**** Recorded information ****
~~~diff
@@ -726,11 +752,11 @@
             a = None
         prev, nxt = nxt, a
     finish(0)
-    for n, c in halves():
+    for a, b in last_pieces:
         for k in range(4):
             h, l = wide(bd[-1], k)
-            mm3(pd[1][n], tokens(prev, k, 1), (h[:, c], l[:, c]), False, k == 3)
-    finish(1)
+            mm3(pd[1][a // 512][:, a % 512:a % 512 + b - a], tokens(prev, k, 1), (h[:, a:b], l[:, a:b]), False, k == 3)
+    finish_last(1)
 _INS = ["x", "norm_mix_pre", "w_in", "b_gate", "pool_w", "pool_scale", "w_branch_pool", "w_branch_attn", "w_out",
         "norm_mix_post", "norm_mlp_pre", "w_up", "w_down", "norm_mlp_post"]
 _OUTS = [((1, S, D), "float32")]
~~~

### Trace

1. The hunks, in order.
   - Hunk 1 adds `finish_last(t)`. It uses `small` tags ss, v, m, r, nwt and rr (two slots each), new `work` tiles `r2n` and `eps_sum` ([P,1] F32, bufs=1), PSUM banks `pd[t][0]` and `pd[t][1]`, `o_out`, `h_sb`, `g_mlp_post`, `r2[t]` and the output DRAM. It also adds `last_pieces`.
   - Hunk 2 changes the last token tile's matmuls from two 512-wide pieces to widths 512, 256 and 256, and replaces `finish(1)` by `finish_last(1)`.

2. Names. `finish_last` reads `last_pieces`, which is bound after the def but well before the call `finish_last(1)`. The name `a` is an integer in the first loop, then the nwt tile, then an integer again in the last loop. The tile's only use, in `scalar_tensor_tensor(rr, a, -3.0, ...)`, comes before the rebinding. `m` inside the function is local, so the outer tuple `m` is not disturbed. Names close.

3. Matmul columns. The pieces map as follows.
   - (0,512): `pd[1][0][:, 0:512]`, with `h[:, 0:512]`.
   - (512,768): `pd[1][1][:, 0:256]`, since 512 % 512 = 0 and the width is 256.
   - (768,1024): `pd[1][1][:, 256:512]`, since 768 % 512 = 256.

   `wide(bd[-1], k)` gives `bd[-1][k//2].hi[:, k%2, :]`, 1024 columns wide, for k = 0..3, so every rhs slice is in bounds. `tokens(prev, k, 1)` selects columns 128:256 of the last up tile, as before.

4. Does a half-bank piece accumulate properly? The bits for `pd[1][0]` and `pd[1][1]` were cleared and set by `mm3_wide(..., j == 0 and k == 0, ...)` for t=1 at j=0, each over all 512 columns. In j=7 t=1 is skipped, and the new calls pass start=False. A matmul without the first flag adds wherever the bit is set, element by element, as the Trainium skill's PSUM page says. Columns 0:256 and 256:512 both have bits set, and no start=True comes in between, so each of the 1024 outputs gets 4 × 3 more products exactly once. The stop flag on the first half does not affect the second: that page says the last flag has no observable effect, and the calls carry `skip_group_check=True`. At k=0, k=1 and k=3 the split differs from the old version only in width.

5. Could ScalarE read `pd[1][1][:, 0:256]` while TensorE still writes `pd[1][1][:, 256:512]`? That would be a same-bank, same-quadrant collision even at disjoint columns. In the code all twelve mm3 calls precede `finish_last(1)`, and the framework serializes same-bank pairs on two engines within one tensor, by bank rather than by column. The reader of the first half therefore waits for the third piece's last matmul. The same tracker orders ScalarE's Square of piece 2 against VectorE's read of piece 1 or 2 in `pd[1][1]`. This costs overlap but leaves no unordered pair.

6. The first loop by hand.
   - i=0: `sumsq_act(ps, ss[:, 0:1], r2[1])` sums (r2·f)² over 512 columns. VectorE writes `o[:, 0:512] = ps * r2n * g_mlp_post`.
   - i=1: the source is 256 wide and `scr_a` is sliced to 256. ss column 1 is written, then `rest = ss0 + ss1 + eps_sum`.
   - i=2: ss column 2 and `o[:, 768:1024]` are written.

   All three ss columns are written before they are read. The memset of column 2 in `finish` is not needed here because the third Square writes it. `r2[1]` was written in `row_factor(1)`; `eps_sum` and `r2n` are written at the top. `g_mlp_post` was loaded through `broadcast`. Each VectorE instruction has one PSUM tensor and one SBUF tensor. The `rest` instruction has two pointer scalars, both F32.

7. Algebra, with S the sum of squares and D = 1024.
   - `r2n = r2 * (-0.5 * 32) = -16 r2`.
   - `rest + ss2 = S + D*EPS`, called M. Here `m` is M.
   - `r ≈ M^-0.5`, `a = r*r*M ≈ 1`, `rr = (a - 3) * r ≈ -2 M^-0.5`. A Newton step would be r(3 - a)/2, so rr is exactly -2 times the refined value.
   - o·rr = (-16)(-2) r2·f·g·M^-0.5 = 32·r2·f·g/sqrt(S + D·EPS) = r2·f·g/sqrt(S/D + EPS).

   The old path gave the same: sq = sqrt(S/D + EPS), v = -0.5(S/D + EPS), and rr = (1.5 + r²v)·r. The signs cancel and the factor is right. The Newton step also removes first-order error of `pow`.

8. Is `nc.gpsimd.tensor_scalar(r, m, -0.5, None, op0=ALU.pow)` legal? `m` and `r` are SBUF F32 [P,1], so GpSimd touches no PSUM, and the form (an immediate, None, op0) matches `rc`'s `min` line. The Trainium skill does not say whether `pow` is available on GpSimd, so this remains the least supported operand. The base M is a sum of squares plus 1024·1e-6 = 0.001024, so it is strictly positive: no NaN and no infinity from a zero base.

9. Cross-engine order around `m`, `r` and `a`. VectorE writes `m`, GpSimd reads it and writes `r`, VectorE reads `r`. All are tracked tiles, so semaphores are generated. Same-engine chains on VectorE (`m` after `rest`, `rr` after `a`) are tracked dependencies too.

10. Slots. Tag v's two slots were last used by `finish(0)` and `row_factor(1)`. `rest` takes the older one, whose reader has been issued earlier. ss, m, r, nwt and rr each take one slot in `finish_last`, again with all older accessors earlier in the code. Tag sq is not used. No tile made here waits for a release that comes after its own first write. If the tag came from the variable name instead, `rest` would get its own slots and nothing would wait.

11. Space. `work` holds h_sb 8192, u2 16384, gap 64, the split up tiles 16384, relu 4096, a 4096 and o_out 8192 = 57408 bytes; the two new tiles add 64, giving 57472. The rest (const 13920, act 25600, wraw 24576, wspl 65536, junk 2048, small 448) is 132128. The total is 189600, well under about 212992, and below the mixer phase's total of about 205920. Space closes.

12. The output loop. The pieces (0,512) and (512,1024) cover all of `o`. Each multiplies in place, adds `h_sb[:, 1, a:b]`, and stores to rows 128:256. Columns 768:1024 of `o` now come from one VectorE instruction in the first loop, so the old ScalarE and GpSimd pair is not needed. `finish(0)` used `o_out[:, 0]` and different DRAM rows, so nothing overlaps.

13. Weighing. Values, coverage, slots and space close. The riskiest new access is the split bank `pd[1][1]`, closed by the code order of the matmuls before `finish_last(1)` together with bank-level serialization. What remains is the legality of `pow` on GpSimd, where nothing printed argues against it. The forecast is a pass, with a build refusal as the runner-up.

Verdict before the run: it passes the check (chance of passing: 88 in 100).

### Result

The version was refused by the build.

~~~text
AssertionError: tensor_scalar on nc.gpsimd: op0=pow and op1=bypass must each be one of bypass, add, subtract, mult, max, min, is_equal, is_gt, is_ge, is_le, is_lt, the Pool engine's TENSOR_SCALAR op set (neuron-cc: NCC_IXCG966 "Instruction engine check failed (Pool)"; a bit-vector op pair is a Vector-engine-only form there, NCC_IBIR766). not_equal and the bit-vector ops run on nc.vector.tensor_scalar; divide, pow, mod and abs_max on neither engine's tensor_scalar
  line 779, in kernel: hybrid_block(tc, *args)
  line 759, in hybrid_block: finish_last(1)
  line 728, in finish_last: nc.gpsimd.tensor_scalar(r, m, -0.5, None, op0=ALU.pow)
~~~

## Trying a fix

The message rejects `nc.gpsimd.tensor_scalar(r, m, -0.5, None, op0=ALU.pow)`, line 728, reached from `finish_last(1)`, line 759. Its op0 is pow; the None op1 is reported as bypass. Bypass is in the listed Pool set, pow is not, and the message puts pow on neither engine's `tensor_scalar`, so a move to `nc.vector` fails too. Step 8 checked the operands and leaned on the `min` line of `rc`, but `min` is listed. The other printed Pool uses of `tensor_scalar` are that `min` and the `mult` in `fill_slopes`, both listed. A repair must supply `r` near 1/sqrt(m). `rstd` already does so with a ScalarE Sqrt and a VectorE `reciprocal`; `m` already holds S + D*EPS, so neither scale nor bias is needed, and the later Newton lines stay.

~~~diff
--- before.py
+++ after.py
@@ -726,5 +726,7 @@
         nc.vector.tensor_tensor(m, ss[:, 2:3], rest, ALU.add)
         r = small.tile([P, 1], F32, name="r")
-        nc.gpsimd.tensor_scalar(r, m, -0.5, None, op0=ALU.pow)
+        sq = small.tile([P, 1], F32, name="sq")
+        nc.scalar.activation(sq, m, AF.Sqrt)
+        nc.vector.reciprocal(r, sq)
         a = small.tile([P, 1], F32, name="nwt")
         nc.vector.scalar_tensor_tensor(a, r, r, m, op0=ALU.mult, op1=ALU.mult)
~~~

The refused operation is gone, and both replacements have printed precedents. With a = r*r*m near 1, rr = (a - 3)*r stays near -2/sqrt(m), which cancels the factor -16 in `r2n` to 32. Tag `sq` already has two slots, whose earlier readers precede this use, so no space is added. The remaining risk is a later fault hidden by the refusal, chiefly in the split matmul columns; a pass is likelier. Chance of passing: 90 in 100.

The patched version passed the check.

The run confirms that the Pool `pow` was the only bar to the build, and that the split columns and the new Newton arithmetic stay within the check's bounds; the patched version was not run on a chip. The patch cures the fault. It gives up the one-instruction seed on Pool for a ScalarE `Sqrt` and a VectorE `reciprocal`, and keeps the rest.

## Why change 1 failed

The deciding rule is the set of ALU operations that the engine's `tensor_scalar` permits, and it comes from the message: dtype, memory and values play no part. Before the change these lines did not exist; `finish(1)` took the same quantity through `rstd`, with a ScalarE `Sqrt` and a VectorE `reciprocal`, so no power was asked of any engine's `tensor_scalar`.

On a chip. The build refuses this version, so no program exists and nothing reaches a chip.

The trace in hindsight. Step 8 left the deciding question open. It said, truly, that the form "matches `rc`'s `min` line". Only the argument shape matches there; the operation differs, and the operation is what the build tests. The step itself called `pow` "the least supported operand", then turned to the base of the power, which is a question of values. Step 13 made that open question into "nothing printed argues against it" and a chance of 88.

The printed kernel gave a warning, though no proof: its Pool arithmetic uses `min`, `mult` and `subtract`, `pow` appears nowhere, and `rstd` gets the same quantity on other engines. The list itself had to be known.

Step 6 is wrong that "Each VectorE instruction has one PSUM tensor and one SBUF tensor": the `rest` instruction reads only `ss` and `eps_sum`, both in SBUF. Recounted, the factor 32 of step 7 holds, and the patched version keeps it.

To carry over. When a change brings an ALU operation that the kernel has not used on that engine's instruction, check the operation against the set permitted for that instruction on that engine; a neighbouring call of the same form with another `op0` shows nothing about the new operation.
****
What is expected. Which of the lines above hold the string "writes"? Copy each one.

Written solution.
5. Could ScalarE read `pd[1][1][:, 0:256]` while TensorE still writes `pd[1][1][:, 256:512]`? That would be a same-bank, same-quadrant collision even at disjoint columns. In the code all twelve mm3 calls precede `finish_last(1)`, and the framework serializes same-bank pairs on two engines within one tensor, by bank rather than by column. The reader of the first half therefore waits for the third piece's last matmul. The same tracker orders ScalarE's Square of piece 2 against VectorE's read of piece 1 or 2 in `pd[1][1]`. This costs overlap but leaves no unordered pair.
   - i=0: `sumsq_act(ps, ss[:, 0:1], r2[1])` sums (r2·f)² over 512 columns. VectorE writes `o[:, 0:512] = ps * r2n * g_mlp_post`.
   All three ss columns are written before they are read. The memset of column 2 in `finish` is not needed here because the third Square writes it. `r2[1]` was written in `row_factor(1)`; `eps_sum` and `r2n` are written at the top. `g_mlp_post` was loaded through `broadcast`. Each VectorE instruction has one PSUM tensor and one SBUF tensor. The `rest` instruction has two pointer scalars, both F32.
9. Cross-engine order around `m`, `r` and `a`. VectorE writes `m`, GpSimd reads it and writes `r`, VectorE reads `r`. All are tracked tiles, so semaphores are generated. Same-engine chains on VectorE (`m` after `rest`, `rr` after `a`) are tracked dependencies too.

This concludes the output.